About this task – Read through the material below and copy each line in which the word "dummy" occurs.

Exercise data –
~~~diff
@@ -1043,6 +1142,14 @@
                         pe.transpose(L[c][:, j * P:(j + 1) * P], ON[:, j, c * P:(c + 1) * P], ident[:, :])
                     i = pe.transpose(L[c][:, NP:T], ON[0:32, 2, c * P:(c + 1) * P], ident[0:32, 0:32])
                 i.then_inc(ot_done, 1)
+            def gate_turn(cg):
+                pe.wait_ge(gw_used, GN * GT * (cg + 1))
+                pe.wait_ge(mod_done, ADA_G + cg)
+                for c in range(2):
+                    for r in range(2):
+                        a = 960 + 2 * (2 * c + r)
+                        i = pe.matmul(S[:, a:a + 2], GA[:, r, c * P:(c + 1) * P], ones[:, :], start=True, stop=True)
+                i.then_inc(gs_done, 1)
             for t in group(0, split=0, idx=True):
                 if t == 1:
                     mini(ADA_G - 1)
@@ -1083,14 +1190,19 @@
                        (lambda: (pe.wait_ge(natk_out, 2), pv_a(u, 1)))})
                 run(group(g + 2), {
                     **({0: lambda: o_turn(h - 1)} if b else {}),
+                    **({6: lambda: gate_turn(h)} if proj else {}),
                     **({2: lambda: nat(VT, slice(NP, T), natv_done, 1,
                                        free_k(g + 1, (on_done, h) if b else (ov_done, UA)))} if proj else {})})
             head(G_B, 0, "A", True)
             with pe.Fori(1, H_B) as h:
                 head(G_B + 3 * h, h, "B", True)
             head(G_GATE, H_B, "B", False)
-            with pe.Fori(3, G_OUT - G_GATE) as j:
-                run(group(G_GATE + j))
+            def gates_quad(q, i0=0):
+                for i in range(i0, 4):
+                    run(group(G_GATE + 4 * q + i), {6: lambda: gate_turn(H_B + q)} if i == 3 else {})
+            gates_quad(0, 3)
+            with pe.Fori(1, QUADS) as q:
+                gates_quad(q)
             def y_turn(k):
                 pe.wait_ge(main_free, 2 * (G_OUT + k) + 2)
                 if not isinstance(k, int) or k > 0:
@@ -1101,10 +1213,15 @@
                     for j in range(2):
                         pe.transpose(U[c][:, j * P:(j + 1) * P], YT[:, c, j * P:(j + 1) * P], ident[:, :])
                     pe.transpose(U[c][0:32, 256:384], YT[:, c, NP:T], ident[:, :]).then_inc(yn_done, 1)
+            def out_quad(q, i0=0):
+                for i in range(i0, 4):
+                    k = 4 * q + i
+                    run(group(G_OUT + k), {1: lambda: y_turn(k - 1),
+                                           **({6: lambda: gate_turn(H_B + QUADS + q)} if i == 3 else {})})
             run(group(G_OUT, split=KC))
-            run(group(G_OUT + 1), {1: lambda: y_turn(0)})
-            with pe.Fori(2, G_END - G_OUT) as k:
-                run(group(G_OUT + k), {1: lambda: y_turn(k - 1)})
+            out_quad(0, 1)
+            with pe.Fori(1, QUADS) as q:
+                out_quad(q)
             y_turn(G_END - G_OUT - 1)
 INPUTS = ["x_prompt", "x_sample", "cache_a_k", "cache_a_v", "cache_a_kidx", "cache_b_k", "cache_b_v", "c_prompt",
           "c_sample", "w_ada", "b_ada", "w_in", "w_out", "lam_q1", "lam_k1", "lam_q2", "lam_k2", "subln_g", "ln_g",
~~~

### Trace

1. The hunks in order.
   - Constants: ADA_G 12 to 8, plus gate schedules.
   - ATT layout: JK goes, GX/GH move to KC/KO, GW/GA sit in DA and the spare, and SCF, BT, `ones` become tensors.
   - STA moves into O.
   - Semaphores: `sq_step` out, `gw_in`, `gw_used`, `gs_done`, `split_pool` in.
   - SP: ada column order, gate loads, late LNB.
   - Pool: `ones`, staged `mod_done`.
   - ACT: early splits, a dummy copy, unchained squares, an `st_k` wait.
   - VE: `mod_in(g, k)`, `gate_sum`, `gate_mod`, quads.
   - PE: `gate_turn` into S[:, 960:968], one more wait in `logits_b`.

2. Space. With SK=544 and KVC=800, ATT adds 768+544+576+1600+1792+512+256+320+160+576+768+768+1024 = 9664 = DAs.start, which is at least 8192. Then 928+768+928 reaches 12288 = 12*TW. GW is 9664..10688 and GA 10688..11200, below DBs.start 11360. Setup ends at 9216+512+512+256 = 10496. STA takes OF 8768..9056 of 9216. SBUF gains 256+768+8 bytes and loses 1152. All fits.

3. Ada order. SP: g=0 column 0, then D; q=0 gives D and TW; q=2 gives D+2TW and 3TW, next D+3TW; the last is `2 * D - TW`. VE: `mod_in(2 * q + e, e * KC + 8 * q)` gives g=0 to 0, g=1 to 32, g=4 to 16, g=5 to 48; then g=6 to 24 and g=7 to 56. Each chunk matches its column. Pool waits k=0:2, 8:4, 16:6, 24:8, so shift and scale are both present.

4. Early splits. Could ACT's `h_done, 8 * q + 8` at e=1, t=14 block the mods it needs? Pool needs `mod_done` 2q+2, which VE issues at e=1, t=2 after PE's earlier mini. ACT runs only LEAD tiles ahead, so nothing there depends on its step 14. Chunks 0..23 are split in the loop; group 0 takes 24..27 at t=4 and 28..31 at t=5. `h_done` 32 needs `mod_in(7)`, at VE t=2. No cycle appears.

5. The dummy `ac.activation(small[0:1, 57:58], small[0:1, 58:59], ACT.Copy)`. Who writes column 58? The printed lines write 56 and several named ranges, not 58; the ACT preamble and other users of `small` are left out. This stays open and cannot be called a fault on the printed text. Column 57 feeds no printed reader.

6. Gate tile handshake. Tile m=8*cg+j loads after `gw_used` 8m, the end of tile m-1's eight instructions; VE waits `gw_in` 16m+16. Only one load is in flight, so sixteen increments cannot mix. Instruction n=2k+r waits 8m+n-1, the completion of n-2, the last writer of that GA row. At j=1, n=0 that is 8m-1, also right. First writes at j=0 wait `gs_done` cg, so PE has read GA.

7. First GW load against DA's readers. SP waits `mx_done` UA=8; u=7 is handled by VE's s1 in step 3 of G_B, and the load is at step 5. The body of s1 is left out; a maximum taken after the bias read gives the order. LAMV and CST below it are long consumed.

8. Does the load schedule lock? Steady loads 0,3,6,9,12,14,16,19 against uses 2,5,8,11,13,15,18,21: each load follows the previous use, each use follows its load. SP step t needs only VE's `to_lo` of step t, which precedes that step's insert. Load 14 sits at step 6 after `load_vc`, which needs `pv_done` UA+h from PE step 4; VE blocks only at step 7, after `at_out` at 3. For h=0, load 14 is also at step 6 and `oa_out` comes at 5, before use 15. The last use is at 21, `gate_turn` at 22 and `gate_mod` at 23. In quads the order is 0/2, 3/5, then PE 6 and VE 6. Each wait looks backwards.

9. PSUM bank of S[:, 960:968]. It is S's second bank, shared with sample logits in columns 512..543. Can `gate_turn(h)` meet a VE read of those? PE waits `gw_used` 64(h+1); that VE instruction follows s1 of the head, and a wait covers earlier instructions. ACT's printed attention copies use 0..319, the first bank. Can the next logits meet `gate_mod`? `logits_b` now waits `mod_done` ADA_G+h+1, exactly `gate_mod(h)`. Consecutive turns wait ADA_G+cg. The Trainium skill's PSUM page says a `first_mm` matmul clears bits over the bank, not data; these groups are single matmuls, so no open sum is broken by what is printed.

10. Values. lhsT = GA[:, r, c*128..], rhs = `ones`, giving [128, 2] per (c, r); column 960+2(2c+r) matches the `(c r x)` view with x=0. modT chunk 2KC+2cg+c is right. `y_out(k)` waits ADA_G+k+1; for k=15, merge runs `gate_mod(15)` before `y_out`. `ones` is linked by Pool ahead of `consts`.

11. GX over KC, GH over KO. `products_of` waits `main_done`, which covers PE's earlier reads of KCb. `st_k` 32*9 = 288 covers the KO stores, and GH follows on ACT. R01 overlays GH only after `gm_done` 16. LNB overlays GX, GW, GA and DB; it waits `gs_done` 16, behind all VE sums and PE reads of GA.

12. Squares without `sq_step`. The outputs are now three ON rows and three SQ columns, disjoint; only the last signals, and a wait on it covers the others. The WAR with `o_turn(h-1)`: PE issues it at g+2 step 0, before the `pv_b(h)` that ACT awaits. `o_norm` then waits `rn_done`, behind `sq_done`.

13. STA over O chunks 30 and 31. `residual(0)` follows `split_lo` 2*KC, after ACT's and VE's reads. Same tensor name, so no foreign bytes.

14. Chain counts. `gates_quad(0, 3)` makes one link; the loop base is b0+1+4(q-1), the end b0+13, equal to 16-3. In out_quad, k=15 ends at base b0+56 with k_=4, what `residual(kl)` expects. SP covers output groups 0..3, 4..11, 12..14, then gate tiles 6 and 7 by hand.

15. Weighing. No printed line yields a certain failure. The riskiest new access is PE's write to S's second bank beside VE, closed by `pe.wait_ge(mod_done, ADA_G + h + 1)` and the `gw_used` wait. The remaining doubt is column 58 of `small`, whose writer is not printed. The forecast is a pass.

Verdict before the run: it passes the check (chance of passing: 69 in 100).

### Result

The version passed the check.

Response area –
   - ACT: early splits, a dummy copy, unchained squares, an `st_k` wait.
5. The dummy `ac.activation(small[0:1, 57:58], small[0:1, 58:59], ACT.Copy)`. Who writes column 58? The printed lines write 56 and several named ranges, not 58; the ACT preamble and other users of `small` are left out. This stays open and cannot be called a fault on the printed text. Column 57 feeds no printed reader.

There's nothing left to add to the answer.